Dataset items
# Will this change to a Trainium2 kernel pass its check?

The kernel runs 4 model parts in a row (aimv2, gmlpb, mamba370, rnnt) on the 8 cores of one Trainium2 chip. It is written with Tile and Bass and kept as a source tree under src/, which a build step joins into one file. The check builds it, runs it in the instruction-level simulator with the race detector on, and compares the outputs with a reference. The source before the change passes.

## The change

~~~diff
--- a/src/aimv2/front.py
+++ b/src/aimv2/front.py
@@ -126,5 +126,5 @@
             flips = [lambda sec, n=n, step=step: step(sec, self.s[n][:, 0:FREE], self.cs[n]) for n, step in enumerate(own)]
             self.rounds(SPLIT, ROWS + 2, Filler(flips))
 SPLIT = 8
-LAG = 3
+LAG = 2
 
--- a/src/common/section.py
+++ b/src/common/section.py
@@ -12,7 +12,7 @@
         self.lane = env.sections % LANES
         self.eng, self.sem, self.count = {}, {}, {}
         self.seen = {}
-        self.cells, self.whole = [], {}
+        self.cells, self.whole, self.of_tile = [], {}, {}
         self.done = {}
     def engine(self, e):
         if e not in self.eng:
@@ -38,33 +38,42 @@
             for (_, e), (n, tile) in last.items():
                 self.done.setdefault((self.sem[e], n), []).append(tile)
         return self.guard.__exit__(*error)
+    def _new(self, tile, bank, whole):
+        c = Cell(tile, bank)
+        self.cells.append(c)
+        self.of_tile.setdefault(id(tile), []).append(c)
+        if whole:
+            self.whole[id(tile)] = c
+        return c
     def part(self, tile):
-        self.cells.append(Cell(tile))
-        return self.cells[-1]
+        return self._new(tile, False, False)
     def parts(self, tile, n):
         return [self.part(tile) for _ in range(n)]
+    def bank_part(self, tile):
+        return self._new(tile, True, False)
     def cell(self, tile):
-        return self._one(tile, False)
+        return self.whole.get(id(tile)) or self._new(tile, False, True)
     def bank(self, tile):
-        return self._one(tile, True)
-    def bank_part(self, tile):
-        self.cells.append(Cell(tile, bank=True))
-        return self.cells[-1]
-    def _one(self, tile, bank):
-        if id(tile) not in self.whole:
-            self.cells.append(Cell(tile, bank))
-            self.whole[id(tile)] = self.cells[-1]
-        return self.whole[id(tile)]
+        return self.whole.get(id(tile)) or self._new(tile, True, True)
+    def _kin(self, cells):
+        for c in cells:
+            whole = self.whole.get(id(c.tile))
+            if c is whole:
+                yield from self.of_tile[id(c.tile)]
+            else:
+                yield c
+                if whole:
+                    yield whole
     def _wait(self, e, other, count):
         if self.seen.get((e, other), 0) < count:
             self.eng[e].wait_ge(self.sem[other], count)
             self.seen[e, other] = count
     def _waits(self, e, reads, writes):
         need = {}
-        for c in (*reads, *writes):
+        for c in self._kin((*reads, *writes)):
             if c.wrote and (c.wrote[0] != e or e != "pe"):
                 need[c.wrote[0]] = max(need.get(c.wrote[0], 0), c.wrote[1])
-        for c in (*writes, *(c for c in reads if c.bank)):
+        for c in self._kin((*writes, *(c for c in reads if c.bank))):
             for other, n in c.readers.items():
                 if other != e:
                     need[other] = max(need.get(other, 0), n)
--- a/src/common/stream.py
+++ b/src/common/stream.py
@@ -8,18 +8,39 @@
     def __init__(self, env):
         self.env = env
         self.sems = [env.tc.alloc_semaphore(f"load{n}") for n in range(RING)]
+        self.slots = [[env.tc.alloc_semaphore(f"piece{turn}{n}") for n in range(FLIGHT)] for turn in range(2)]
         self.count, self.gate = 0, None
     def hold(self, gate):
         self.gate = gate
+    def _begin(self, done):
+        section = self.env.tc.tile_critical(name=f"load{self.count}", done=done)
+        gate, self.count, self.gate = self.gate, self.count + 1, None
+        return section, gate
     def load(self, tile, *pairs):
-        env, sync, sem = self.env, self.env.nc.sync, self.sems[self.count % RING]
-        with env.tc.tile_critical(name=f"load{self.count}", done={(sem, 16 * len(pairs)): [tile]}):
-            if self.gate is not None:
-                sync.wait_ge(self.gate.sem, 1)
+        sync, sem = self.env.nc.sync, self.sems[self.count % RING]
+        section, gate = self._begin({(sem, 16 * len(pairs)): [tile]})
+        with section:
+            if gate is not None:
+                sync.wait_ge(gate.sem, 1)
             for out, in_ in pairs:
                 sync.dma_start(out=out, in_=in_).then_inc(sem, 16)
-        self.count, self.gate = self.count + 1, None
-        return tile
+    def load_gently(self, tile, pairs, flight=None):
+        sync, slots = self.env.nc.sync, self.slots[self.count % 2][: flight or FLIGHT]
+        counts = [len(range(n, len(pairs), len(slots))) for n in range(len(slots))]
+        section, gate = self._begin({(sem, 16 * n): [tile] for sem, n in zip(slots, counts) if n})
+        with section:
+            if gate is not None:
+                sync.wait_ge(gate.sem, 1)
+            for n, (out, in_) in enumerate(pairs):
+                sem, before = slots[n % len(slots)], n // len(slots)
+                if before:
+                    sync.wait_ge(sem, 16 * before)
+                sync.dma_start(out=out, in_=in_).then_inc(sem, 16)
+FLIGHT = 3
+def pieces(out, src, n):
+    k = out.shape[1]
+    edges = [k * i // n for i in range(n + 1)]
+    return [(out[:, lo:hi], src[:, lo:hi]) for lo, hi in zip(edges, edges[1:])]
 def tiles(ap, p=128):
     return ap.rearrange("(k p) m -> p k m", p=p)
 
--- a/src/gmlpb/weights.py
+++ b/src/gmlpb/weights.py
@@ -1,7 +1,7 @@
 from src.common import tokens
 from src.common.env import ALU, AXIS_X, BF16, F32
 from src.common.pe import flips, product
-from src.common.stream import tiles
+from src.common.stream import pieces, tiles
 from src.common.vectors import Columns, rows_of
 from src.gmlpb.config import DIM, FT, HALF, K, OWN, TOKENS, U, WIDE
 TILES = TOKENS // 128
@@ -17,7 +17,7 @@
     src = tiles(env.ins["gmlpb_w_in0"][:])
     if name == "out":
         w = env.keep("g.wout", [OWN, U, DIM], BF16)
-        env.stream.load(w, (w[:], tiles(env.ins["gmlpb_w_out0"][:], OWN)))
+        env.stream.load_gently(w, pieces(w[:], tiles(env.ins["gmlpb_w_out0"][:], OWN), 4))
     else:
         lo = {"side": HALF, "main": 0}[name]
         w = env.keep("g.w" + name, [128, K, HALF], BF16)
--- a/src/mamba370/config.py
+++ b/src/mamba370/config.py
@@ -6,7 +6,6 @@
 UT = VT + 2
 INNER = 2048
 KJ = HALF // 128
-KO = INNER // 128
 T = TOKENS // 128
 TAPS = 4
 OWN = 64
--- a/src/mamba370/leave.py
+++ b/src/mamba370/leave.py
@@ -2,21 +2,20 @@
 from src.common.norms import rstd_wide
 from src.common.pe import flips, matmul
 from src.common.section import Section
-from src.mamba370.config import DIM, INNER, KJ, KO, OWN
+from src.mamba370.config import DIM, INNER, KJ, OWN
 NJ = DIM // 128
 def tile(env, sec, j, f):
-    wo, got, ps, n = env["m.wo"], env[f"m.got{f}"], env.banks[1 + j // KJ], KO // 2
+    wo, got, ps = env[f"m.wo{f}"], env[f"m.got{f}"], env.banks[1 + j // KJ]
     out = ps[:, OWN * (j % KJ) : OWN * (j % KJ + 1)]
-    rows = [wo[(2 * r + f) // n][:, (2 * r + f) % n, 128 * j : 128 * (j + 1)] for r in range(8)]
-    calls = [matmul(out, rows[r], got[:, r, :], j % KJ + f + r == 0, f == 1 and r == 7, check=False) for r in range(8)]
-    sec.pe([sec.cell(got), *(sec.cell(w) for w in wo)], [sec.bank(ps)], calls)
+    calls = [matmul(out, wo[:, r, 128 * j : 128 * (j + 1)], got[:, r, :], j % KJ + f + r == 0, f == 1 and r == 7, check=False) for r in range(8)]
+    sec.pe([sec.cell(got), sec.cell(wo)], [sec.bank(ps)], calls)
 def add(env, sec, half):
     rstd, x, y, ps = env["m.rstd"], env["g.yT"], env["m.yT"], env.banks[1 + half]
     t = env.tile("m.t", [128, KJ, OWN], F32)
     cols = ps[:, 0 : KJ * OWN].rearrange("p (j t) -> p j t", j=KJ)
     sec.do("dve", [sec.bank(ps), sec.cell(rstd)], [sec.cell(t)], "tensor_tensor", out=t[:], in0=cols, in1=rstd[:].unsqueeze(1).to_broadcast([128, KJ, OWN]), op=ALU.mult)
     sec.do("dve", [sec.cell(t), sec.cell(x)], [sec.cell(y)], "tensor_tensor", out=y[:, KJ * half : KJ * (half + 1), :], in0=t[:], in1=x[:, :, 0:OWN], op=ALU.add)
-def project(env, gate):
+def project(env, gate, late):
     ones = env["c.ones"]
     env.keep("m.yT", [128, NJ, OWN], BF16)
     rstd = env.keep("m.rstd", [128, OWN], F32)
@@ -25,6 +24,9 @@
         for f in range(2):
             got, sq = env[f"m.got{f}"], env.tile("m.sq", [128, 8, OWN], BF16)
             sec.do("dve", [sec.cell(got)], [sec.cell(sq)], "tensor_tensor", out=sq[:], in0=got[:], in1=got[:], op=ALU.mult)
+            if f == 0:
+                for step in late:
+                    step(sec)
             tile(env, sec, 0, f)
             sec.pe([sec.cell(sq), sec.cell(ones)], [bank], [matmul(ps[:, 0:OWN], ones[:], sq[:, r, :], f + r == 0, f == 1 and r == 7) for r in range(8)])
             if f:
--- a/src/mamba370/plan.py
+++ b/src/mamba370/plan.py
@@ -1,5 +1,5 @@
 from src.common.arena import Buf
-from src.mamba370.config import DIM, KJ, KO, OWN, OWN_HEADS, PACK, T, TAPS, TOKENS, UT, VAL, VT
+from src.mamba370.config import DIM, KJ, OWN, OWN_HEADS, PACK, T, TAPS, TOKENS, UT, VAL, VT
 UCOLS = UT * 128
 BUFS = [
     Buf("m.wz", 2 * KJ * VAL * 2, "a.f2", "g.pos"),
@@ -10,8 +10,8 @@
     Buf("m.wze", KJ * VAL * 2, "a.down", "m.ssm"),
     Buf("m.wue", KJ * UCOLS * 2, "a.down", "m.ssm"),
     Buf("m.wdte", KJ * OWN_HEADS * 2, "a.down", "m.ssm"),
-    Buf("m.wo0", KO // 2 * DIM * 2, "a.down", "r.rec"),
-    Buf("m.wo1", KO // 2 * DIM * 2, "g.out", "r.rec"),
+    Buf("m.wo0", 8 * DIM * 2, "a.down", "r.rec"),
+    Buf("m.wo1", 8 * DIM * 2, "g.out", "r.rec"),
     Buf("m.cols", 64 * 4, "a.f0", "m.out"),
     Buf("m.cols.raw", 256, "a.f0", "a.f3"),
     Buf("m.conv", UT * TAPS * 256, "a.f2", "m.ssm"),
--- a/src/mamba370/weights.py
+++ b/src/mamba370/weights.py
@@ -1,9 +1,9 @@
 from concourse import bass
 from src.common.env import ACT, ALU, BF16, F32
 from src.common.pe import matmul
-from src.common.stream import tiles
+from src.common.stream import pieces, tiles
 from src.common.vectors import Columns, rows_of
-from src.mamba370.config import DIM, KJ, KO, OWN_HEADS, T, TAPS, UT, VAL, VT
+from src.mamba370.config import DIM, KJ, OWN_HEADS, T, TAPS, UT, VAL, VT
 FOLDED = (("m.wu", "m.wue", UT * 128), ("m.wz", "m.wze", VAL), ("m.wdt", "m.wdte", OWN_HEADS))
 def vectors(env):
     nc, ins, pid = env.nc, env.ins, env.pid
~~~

▸ **TASK INSTRUCTIONS**
Copy out all the lines of the records that include "keep".

▸ **ANSWER AREA**
         w = env.keep("g.wout", [OWN, U, DIM], BF16)
         w = env.keep("g.w" + name, [128, K, HALF], BF16)
     env.keep("m.yT", [128, NJ, OWN], BF16)
     rstd = env.keep("m.rstd", [128, OWN], F32)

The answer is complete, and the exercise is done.